**Required work:**
Only a single number is expected: how many lines of the data hold the word "code".

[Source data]
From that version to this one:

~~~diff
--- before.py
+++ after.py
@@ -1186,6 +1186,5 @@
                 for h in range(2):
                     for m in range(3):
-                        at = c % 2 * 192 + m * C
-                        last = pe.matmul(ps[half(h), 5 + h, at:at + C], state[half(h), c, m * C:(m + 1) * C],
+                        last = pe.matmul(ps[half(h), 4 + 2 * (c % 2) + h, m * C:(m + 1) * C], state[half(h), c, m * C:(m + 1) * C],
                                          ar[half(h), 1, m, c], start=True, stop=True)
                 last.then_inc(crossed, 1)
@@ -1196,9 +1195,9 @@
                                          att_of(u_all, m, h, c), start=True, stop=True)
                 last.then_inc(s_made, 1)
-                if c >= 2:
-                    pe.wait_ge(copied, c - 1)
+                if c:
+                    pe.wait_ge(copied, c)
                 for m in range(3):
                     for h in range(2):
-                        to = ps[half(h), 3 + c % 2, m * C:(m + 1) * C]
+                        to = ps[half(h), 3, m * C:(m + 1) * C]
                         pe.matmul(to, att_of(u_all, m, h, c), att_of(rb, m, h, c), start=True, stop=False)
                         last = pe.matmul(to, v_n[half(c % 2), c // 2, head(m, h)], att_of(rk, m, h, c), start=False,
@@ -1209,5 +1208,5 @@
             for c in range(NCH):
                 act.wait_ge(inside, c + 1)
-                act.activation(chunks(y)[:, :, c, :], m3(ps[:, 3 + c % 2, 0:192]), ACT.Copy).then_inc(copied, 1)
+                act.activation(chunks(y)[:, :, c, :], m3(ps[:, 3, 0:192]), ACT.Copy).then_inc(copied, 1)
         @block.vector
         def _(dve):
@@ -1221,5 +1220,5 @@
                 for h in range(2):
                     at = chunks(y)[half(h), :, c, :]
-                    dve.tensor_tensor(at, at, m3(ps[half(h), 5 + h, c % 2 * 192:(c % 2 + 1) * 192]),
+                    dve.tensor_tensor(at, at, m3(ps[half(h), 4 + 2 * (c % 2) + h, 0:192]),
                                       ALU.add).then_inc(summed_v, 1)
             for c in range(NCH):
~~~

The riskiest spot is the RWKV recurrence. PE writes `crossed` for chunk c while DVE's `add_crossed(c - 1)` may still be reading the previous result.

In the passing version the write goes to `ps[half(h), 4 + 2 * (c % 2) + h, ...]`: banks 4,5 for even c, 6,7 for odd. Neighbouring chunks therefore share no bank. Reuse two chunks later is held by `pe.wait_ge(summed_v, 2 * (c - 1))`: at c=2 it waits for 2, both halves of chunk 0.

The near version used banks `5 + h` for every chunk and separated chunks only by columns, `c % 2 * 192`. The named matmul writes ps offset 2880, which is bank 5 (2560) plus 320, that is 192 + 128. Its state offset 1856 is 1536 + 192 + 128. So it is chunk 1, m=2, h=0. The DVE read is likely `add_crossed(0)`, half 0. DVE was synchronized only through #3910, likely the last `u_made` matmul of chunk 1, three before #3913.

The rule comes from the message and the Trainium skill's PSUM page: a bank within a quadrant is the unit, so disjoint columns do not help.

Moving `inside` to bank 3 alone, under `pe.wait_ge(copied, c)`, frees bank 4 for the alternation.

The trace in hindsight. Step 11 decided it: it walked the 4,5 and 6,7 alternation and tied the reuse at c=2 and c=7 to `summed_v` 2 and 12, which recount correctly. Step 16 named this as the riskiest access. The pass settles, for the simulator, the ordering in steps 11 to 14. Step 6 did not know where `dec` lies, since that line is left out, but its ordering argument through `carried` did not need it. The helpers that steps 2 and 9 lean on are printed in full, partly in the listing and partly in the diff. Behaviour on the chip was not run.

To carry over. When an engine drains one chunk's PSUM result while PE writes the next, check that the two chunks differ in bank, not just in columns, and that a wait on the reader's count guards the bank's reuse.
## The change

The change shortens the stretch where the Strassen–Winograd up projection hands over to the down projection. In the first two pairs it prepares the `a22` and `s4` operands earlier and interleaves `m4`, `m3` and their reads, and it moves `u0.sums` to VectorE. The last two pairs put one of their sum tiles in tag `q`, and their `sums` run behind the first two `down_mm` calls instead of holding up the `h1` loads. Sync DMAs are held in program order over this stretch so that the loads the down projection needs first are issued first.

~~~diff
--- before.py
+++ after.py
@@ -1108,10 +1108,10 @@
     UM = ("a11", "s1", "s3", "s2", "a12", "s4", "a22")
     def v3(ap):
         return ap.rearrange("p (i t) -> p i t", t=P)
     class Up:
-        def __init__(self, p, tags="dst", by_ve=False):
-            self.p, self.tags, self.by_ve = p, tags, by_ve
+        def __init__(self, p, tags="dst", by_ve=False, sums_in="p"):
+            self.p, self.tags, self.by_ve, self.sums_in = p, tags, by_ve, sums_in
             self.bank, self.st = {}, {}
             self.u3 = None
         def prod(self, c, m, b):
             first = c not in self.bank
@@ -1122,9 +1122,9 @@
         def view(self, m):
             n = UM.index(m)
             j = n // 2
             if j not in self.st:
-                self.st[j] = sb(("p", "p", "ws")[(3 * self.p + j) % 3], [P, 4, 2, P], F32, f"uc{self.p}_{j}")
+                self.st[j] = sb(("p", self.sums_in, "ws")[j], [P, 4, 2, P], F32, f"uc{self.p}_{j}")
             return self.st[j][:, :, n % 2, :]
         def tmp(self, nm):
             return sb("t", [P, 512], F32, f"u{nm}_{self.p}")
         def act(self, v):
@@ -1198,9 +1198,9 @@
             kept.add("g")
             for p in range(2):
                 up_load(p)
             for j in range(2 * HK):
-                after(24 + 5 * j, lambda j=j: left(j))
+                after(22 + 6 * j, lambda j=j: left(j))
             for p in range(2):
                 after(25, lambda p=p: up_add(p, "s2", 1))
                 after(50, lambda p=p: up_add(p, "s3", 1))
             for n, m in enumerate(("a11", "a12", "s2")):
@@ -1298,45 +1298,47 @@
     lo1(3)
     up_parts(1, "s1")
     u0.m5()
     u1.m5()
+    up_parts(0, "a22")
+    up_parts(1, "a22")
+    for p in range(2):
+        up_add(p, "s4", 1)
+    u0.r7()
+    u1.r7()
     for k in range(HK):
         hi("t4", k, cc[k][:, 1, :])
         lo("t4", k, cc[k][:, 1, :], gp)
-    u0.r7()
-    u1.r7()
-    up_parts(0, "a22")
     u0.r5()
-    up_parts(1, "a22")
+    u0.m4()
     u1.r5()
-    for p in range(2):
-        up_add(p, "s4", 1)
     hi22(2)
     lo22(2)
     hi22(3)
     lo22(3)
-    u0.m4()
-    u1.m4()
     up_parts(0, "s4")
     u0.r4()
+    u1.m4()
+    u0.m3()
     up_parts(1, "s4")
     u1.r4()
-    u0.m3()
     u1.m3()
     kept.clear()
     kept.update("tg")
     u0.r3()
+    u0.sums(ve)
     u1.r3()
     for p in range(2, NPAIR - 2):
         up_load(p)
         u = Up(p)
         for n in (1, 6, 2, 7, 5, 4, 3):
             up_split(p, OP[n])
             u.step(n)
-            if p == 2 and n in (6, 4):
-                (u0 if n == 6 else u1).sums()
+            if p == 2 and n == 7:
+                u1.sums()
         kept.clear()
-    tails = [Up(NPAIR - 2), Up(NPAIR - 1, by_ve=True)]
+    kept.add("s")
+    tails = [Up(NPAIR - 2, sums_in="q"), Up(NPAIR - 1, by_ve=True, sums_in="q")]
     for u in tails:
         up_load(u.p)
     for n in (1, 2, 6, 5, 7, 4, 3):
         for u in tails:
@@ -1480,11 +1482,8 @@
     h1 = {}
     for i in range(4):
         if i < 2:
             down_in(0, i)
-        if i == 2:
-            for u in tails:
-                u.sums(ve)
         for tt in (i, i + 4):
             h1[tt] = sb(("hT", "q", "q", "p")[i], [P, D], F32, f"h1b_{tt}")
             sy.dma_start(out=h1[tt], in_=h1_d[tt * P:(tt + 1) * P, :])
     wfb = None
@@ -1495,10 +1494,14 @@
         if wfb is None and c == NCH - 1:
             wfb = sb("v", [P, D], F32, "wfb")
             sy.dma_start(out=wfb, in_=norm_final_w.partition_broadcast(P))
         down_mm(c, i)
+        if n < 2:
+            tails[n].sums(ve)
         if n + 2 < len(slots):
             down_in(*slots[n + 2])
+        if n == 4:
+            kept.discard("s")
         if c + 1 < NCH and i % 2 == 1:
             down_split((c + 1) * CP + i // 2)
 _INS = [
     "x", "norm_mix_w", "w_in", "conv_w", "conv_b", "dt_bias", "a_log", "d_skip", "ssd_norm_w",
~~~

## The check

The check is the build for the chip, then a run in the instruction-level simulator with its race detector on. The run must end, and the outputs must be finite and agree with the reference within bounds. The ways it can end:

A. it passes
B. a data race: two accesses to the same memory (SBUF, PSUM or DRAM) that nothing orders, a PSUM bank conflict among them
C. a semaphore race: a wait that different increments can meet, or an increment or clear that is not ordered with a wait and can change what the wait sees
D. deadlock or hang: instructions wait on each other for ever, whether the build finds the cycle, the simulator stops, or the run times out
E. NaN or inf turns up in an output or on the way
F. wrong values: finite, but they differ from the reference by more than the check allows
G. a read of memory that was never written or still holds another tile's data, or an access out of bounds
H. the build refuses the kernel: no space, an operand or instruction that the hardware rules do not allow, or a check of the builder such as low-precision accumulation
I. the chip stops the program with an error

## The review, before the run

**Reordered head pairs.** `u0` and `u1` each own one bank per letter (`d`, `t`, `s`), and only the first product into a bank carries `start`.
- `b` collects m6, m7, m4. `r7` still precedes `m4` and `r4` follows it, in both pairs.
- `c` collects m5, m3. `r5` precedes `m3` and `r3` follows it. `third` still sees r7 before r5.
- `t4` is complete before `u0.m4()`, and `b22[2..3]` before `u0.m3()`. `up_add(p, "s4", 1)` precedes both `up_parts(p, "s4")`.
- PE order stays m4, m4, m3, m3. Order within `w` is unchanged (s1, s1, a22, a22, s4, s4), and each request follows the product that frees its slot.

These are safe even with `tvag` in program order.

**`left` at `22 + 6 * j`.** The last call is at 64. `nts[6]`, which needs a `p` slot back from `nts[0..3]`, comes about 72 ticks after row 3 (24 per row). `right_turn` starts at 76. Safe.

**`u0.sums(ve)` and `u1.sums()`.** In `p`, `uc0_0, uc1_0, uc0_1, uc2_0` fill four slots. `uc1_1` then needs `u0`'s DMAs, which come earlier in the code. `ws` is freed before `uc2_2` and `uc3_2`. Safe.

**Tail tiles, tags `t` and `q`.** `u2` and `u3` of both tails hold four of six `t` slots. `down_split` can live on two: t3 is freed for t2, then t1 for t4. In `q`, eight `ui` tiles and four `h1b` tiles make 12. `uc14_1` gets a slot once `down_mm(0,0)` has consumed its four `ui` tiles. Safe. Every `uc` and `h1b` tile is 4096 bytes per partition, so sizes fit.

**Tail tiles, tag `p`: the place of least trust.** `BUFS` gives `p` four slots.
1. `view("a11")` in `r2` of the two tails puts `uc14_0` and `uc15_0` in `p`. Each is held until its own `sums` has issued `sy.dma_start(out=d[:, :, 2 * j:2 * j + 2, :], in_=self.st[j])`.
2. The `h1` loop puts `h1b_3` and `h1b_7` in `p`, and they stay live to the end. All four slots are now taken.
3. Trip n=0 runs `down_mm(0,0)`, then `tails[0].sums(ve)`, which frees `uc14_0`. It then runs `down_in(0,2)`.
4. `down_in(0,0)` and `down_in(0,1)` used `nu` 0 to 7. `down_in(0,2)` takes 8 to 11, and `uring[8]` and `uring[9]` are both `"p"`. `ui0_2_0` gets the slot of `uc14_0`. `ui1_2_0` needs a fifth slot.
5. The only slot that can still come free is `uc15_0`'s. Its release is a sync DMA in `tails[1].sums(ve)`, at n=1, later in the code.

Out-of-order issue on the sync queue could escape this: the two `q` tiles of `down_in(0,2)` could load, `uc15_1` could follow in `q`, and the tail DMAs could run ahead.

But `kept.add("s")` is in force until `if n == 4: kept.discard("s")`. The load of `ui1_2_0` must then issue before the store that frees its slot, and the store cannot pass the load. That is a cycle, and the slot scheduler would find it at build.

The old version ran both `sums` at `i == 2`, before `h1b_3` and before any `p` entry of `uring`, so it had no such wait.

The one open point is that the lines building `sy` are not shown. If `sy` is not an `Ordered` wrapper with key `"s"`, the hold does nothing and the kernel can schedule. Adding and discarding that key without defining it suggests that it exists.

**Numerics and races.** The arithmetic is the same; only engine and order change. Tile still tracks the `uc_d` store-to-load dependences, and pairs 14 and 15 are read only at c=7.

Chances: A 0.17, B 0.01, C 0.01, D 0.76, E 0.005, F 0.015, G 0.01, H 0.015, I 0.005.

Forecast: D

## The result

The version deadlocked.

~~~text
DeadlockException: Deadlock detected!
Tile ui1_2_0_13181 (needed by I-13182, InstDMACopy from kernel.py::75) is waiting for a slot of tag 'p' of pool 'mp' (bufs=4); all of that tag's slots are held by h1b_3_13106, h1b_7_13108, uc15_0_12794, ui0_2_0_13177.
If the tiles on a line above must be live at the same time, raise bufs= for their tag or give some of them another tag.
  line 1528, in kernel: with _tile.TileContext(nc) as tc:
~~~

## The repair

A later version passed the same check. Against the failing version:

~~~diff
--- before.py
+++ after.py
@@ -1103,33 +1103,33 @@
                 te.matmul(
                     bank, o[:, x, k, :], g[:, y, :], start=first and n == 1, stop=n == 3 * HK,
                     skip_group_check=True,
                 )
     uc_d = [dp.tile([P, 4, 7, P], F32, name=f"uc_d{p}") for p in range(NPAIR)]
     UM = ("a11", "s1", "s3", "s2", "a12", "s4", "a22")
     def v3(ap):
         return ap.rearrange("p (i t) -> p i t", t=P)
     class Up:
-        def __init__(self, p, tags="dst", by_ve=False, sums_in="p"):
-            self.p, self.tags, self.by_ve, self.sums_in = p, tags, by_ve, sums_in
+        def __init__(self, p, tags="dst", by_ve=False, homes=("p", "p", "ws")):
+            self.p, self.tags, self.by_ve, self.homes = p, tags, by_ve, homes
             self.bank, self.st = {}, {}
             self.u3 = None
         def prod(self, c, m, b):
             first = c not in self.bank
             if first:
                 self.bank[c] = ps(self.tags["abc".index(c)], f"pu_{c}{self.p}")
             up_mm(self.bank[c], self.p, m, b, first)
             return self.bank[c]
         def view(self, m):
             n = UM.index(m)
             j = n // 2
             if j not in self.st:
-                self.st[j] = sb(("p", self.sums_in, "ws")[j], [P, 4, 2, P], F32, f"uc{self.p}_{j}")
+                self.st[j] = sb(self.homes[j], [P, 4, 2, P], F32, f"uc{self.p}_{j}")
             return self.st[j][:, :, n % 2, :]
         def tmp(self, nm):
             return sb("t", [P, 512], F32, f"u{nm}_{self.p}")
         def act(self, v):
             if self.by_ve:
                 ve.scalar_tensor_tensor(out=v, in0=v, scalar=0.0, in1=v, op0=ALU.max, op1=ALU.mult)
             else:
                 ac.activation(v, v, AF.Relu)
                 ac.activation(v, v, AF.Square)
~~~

**Result:**
2